Return, unaltered, every line from the beginning of the material below up to and including the one with "block_of(N_KEYS // 8".
########################################
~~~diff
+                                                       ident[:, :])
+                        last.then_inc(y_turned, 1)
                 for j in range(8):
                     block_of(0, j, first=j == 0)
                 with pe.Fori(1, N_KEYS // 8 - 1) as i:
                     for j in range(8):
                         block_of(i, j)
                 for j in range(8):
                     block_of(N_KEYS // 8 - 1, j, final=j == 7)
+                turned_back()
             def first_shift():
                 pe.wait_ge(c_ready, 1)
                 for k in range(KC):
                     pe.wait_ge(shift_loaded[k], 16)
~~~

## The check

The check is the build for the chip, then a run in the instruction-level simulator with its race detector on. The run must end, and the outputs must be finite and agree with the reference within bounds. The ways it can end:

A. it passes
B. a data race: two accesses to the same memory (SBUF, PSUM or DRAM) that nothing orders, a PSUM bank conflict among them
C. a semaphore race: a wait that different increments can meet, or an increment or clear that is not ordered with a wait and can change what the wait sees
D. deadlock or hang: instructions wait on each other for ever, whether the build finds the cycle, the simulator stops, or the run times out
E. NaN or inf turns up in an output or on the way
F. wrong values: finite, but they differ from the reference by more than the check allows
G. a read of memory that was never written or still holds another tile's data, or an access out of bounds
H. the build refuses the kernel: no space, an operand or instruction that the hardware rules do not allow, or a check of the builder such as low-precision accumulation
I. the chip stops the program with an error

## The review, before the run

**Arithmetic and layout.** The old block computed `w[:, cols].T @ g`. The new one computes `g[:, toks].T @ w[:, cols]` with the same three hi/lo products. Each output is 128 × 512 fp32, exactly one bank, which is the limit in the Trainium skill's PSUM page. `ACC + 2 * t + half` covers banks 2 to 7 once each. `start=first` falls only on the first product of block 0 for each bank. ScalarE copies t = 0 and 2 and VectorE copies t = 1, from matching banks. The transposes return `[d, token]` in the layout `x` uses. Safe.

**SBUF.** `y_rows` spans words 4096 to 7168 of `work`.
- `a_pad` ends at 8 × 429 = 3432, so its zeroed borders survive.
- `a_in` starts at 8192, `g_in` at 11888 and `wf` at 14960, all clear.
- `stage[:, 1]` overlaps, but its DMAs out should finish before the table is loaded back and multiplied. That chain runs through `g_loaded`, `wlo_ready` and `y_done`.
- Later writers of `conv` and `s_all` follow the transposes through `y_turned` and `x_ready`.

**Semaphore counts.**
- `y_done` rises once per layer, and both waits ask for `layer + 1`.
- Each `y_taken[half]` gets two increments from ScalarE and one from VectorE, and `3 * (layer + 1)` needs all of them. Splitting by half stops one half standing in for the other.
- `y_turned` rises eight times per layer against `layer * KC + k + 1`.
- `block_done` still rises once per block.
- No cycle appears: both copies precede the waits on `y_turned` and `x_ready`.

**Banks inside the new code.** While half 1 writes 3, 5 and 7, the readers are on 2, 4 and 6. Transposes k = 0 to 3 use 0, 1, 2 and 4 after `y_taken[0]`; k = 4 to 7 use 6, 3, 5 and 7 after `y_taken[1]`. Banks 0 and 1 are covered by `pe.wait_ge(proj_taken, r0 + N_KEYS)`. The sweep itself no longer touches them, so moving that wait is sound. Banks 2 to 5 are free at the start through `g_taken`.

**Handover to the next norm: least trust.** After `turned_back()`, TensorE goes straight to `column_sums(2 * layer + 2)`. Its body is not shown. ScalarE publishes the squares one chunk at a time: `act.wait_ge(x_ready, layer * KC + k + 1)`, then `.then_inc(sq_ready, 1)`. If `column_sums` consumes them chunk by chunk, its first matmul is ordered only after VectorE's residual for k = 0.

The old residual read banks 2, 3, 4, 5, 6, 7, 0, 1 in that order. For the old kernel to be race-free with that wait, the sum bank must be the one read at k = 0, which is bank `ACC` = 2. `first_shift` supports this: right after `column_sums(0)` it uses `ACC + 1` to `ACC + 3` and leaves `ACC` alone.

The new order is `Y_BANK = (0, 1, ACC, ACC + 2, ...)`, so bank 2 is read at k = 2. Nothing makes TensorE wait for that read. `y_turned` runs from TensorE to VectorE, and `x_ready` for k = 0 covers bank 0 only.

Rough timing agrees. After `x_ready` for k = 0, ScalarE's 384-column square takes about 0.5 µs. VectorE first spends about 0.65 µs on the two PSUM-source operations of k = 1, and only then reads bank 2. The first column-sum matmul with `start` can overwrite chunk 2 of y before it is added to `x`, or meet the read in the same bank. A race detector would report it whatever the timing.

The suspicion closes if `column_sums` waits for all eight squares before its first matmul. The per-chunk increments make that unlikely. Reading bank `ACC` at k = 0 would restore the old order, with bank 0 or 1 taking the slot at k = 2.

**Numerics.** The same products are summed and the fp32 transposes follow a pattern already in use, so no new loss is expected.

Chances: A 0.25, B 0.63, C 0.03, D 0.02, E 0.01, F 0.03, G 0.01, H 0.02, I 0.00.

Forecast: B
########################################
- [Answer section]
~~~diff
+                                                       ident[:, :])
+                        last.then_inc(y_turned, 1)
                 for j in range(8):
                     block_of(0, j, first=j == 0)
                 with pe.Fori(1, N_KEYS // 8 - 1) as i:
                     for j in range(8):
                         block_of(i, j)
                 for j in range(8):
                     block_of(N_KEYS // 8 - 1, j, final=j == 7)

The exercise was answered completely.